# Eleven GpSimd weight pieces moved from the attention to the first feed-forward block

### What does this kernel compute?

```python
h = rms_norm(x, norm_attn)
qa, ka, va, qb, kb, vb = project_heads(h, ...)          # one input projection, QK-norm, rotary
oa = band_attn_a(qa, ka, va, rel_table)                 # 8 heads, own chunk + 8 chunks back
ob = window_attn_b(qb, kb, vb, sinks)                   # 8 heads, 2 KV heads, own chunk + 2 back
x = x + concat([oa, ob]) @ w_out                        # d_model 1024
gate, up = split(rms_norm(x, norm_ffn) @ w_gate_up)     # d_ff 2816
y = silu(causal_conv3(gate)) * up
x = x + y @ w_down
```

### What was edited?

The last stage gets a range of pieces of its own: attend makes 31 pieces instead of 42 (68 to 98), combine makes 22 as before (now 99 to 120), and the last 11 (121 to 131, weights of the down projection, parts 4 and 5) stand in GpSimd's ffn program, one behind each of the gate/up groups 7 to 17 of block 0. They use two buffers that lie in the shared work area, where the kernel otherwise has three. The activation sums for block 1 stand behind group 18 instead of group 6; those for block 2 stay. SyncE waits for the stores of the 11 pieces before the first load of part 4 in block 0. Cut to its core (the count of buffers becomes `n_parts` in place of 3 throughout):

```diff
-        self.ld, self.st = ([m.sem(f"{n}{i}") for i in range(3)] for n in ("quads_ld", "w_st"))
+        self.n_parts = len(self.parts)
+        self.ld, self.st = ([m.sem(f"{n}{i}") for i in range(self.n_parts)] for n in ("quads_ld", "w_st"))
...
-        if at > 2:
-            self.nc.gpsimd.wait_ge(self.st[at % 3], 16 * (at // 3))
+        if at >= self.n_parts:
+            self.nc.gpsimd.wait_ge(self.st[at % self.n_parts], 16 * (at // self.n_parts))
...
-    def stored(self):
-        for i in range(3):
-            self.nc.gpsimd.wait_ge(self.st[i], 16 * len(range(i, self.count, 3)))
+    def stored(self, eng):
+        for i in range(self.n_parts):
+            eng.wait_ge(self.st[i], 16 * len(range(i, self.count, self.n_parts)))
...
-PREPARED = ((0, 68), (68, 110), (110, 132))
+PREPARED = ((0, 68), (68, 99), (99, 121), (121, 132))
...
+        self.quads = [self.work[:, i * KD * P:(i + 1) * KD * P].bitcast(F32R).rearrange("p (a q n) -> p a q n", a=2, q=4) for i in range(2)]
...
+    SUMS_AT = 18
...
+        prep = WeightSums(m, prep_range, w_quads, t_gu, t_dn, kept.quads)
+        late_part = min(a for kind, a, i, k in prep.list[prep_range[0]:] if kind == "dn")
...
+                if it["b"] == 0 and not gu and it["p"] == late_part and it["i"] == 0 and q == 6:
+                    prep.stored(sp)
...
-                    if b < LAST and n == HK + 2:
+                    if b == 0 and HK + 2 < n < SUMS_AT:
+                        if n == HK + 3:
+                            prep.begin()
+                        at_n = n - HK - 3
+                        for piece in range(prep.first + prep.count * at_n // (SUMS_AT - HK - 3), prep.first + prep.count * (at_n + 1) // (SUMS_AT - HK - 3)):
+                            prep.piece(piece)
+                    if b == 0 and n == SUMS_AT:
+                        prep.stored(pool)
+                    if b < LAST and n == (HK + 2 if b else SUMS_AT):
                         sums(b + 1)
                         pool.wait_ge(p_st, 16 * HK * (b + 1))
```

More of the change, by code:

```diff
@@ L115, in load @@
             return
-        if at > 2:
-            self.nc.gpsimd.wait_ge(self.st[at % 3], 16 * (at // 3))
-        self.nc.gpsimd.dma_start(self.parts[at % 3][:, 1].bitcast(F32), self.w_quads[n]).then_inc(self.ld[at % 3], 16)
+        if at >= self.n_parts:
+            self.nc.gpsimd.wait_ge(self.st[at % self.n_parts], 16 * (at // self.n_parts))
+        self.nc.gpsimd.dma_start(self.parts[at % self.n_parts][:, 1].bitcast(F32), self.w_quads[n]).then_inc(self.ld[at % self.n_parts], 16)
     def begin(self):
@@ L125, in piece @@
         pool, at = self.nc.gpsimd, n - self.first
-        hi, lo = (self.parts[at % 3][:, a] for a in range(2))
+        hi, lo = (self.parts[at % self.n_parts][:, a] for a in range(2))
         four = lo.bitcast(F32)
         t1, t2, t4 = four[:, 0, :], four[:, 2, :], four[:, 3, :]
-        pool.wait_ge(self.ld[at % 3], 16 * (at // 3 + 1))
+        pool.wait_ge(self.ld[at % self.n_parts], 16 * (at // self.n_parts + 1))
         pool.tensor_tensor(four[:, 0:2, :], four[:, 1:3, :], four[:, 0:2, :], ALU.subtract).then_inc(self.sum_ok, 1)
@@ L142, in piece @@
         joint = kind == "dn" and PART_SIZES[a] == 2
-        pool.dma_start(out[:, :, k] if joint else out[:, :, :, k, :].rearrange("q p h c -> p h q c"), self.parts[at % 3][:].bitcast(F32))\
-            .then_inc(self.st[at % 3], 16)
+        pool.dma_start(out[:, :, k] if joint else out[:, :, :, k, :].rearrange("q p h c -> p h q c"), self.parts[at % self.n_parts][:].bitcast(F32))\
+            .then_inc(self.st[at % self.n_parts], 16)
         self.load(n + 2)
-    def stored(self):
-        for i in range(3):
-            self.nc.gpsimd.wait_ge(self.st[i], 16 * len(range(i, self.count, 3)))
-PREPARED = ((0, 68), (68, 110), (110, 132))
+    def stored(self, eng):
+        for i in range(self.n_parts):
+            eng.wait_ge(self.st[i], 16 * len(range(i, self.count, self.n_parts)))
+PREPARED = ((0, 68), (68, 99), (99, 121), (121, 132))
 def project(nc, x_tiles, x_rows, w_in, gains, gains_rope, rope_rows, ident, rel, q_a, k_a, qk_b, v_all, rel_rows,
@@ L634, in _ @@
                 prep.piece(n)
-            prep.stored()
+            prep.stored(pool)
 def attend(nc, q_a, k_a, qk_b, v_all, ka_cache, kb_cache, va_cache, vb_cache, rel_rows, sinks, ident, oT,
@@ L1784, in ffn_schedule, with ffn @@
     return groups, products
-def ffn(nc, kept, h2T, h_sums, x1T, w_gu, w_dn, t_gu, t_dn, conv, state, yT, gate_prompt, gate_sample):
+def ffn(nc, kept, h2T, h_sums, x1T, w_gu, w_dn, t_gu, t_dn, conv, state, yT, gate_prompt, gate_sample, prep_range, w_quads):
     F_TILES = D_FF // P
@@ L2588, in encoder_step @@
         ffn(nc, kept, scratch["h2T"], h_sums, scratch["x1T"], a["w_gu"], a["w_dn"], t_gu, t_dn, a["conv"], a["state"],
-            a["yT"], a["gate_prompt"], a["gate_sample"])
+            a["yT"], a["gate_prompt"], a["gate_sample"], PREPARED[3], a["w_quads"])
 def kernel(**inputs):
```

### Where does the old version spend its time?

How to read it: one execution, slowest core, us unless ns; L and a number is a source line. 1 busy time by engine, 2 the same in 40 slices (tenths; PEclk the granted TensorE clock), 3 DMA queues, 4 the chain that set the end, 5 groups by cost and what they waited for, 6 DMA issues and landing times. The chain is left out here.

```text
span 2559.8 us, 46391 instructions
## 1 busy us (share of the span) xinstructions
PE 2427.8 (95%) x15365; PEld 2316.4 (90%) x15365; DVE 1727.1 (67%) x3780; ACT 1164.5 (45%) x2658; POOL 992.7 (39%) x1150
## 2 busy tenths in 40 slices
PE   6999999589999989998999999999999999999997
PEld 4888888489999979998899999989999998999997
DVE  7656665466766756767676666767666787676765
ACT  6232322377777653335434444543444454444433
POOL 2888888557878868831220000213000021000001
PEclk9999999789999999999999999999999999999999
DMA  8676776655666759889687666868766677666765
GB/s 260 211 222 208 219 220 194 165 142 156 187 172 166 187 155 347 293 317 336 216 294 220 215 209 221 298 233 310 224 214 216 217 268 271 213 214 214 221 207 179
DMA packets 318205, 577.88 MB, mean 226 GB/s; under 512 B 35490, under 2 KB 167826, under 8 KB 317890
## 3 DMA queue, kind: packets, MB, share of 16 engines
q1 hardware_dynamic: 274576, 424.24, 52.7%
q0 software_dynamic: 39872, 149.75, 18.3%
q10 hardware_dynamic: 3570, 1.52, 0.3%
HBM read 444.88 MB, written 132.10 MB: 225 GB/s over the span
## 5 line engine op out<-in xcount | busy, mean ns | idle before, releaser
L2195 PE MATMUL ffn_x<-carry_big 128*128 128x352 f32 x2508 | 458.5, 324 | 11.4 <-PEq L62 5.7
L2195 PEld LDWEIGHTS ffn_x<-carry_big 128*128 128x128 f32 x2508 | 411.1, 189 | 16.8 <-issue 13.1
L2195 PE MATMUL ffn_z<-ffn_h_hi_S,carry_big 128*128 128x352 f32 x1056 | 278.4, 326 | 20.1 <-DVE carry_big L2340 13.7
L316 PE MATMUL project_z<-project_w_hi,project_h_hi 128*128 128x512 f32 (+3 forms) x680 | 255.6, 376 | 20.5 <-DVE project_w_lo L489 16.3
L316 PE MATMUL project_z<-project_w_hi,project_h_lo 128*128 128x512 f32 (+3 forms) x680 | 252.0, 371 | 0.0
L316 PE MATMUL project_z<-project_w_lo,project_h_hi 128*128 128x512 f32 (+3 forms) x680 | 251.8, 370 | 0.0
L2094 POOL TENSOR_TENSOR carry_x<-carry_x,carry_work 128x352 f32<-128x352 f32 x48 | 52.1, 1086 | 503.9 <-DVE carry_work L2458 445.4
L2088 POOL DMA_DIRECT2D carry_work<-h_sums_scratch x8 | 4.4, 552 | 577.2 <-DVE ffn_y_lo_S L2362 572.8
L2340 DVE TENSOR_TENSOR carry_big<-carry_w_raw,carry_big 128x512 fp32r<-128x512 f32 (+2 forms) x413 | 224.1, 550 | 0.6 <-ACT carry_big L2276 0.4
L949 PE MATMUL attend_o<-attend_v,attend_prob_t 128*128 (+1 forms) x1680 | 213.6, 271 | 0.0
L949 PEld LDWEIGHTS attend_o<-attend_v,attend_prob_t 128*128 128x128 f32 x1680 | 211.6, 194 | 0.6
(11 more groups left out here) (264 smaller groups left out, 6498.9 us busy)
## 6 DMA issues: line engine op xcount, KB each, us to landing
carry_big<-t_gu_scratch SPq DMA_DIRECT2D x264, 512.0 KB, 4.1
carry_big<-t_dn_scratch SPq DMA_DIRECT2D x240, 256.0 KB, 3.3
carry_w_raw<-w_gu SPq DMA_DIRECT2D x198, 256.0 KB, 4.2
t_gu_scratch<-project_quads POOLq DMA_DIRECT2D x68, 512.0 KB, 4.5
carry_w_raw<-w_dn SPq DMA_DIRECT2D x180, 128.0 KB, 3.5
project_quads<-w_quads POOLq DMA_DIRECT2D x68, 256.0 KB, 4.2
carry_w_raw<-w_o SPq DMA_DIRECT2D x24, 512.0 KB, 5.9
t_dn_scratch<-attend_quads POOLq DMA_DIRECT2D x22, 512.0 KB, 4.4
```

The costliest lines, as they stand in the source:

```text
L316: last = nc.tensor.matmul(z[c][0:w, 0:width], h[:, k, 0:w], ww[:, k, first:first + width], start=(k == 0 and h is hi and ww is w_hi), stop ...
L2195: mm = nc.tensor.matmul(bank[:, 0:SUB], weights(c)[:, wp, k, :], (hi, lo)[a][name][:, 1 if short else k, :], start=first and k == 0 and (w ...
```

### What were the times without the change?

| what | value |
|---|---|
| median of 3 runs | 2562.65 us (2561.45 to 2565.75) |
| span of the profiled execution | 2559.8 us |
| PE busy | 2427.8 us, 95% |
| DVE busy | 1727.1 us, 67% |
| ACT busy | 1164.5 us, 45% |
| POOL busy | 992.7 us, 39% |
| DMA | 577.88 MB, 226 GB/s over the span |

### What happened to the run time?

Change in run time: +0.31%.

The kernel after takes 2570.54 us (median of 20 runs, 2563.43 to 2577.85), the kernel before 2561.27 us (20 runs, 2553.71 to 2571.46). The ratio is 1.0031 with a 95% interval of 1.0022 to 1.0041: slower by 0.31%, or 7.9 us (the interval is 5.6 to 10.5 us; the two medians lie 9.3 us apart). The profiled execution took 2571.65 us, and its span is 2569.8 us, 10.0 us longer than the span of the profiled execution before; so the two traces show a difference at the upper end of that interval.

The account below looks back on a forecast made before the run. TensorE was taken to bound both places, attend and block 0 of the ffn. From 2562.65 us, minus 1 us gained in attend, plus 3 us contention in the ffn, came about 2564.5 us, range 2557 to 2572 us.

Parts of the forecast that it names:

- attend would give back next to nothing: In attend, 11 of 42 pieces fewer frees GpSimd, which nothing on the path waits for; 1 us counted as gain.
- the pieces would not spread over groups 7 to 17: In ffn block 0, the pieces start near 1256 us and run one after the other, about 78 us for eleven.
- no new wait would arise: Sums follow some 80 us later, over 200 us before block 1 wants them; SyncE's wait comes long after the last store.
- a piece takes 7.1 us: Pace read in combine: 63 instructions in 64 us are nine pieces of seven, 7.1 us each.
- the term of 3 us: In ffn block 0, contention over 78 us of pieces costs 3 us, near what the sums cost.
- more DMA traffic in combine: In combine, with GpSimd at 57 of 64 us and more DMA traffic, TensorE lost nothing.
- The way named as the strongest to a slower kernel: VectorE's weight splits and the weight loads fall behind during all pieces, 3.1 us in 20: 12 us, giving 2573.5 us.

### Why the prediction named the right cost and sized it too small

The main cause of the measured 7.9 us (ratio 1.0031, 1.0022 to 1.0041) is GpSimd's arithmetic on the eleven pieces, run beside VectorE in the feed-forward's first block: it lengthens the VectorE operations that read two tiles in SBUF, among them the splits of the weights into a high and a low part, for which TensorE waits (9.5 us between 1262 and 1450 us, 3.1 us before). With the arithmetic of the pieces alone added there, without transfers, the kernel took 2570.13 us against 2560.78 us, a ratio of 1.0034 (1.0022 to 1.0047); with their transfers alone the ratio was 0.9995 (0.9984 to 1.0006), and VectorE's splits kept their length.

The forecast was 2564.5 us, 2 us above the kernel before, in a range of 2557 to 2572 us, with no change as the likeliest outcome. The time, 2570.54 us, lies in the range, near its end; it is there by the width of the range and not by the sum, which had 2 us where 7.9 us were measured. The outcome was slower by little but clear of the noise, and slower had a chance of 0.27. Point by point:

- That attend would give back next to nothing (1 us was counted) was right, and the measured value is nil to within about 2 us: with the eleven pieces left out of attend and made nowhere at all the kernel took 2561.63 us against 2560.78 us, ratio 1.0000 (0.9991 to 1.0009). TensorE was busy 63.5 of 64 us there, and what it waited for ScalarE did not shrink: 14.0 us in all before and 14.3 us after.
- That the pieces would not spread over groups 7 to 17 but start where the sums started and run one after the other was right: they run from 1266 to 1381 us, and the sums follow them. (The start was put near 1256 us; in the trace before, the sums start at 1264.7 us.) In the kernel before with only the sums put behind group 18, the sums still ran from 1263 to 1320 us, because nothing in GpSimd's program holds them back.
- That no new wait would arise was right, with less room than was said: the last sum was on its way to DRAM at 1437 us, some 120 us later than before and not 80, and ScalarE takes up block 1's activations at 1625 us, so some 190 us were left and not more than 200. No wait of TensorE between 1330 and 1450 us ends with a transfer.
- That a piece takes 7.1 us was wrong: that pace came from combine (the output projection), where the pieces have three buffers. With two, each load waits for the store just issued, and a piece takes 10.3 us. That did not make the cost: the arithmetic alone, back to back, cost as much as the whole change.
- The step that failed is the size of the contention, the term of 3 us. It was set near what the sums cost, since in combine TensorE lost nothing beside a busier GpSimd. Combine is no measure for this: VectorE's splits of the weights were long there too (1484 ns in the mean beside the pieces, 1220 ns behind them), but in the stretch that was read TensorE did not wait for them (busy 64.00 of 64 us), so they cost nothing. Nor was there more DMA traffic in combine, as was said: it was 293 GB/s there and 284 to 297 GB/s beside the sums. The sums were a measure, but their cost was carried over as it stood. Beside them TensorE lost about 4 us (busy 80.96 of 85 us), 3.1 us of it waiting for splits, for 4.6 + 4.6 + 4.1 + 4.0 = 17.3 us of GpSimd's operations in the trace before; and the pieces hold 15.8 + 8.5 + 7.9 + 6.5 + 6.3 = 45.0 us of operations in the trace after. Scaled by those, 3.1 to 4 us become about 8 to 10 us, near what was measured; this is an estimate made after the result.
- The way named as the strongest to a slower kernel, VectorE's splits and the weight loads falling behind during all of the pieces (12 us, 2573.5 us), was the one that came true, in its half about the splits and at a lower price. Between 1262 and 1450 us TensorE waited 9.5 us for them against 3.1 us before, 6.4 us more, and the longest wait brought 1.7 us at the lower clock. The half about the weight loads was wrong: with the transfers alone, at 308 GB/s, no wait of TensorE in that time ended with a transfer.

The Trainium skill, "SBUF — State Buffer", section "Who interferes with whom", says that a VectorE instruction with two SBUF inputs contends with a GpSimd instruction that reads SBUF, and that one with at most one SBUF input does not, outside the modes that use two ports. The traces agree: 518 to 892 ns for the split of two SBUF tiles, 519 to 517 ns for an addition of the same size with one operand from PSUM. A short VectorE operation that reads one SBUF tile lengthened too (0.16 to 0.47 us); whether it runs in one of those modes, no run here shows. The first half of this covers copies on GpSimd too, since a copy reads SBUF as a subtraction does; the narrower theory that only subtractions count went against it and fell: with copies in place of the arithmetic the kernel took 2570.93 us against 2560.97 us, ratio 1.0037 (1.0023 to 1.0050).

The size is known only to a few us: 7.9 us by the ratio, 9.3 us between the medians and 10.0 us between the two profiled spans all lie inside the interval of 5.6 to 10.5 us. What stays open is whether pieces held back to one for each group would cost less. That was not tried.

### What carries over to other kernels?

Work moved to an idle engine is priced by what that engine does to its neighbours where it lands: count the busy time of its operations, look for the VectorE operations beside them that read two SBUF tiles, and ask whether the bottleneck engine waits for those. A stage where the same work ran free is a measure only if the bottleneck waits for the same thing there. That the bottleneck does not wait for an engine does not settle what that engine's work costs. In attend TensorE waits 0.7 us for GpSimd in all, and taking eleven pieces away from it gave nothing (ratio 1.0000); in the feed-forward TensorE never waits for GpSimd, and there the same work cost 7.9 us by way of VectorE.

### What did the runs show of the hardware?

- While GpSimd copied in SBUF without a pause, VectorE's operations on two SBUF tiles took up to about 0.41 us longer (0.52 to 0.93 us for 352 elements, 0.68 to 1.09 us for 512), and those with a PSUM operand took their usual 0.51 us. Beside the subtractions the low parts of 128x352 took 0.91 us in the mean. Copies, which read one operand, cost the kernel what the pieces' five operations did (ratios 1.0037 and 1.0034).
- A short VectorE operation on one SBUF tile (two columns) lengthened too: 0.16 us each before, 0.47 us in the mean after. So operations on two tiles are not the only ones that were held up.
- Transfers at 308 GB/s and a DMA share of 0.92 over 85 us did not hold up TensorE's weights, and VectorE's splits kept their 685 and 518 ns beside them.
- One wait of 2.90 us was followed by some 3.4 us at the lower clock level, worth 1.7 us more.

______

**TASK TO COMPLETE**
Please copy out every line of the preceding listing that carries "four".

**TASK ANSWER**
         four = lo.bitcast(F32)
         t1, t2, t4 = four[:, 0, :], four[:, 2, :], four[:, 3, :]
         pool.tensor_tensor(four[:, 0:2, :], four[:, 1:3, :], four[:, 0:2, :], ALU.subtract).then_inc(self.sum_ok, 1)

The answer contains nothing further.